START Data supplied
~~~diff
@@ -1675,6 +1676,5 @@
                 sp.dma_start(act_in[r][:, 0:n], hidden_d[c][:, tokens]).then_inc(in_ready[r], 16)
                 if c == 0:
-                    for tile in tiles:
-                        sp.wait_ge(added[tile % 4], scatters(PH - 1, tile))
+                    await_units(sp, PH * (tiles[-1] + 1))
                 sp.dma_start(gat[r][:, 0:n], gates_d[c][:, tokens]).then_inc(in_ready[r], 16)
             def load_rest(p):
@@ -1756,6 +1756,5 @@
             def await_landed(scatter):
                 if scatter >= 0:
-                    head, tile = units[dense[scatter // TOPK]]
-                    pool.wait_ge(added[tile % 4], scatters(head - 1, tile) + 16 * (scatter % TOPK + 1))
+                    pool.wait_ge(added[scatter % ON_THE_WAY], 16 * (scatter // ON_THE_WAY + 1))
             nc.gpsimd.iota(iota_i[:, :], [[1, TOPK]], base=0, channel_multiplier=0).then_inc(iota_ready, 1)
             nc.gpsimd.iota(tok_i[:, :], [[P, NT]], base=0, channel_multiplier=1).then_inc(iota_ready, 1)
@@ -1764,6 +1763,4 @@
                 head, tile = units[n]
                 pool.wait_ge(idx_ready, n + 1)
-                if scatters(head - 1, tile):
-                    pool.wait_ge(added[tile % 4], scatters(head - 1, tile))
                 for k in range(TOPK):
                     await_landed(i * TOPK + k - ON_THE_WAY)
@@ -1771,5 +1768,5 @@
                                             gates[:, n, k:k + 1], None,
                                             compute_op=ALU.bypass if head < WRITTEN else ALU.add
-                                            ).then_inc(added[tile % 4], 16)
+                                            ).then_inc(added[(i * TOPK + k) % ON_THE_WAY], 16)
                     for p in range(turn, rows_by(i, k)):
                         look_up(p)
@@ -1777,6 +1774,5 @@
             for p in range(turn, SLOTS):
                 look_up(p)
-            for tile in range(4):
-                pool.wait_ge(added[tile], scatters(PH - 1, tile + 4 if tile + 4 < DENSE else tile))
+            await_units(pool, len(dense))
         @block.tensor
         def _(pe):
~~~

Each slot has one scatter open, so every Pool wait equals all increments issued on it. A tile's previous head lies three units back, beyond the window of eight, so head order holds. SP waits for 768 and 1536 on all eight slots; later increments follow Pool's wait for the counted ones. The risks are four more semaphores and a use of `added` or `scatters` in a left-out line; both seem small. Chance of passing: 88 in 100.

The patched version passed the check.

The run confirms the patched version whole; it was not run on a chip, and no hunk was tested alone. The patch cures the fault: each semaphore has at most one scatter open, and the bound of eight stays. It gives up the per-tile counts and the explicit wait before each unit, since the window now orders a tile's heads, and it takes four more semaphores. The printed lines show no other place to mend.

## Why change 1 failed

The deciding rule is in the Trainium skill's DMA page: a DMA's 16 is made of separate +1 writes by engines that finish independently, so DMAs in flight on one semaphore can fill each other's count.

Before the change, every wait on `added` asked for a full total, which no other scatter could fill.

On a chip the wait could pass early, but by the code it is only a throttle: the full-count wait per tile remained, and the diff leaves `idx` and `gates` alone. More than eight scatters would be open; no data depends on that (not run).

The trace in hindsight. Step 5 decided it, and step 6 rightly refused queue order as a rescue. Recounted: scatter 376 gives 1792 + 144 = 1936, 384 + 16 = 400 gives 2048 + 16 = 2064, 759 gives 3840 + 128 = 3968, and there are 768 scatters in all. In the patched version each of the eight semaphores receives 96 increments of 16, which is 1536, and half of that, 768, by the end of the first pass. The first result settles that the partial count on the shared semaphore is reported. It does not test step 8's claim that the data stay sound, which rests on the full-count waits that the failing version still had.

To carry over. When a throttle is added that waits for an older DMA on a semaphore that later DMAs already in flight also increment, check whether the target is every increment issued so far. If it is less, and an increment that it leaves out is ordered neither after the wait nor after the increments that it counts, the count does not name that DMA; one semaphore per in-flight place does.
END Data supplied
Problem to solve -> An unaltered transcription of all the data above is needed.

Output of the task ->
~~~diff
@@ -1675,6 +1676,5 @@
                 sp.dma_start(act_in[r][:, 0:n], hidden_d[c][:, tokens]).then_inc(in_ready[r], 16)
                 if c == 0:
-                    for tile in tiles:
-                        sp.wait_ge(added[tile % 4], scatters(PH - 1, tile))
+                    await_units(sp, PH * (tiles[-1] + 1))
                 sp.dma_start(gat[r][:, 0:n], gates_d[c][:, tokens]).then_inc(in_ready[r], 16)
             def load_rest(p):
@@ -1756,6 +1756,5 @@
             def await_landed(scatter):
                 if scatter >= 0:
-                    head, tile = units[dense[scatter // TOPK]]
-                    pool.wait_ge(added[tile % 4], scatters(head - 1, tile) + 16 * (scatter % TOPK + 1))
+                    pool.wait_ge(added[scatter % ON_THE_WAY], 16 * (scatter // ON_THE_WAY + 1))
             nc.gpsimd.iota(iota_i[:, :], [[1, TOPK]], base=0, channel_multiplier=0).then_inc(iota_ready, 1)
             nc.gpsimd.iota(tok_i[:, :], [[P, NT]], base=0, channel_multiplier=1).then_inc(iota_ready, 1)
@@ -1764,6 +1763,4 @@
                 head, tile = units[n]
                 pool.wait_ge(idx_ready, n + 1)
-                if scatters(head - 1, tile):
-                    pool.wait_ge(added[tile % 4], scatters(head - 1, tile))
                 for k in range(TOPK):
                     await_landed(i * TOPK + k - ON_THE_WAY)
@@ -1771,5 +1768,5 @@
                                             gates[:, n, k:k + 1], None,
                                             compute_op=ALU.bypass if head < WRITTEN else ALU.add
-                                            ).then_inc(added[tile % 4], 16)
+                                            ).then_inc(added[(i * TOPK + k) % ON_THE_WAY], 16)
                     for p in range(turn, rows_by(i, k)):
                         look_up(p)
@@ -1777,6 +1774,5 @@
             for p in range(turn, SLOTS):
                 look_up(p)
-            for tile in range(4):
-                pool.wait_ge(added[tile], scatters(PH - 1, tile + 4 if tile + 4 < DENSE else tile))
+            await_units(pool, len(dense))
         @block.tensor
         def _(pe):
~~~

Each slot has one scatter open, so every Pool wait equals all increments issued on it. A tile's previous head lies three units back, beyond the window of eight, so head order holds. SP waits for 768 and 1536 on all eight slots; later increments follow Pool's wait for the counted ones. The risks are four more semaphores and a use of `added` or `scatters` in a left-out line; both seem small. Chance of passing: 88 in 100.

The patched version passed the check.

The run confirms the patched version whole; it was not run on a chip, and no hunk was tested alone. The patch cures the fault: each semaphore has at most one scatter open, and the bound of eight stays. It gives up the per-tile counts and the explicit wait before each unit, since the window now orders a tile's heads, and it takes four more semaphores. The printed lines show no other place to mend.

## Why change 1 failed

The deciding rule is in the Trainium skill's DMA page: a DMA's 16 is made of separate +1 writes by engines that finish independently, so DMAs in flight on one semaphore can fill each other's count.

Before the change, every wait on `added` asked for a full total, which no other scatter could fill.

On a chip the wait could pass early, but by the code it is only a throttle: the full-count wait per tile remained, and the diff leaves `idx` and `gates` alone. More than eight scatters would be open; no data depends on that (not run).

The trace in hindsight. Step 5 decided it, and step 6 rightly refused queue order as a rescue. Recounted: scatter 376 gives 1792 + 144 = 1936, 384 + 16 = 400 gives 2048 + 16 = 2064, 759 gives 3840 + 128 = 3968, and there are 768 scatters in all. In the patched version each of the eight semaphores receives 96 increments of 16, which is 1536, and half of that, 768, by the end of the first pass. The first result settles that the partial count on the shared semaphore is reported. It does not test step 8's claim that the data stay sound, which rests on the full-count waits that the failing version still had.

To carry over. When a throttle is added that waits for an older DMA on a semaphore that later DMAs already in flight also increment, check whether the target is every increment issued so far. If it is less, and an increment that it leaves out is ordered neither after the wait nor after the increments that it counts, the count does not name that DMA; one semaphore per in-flight place does.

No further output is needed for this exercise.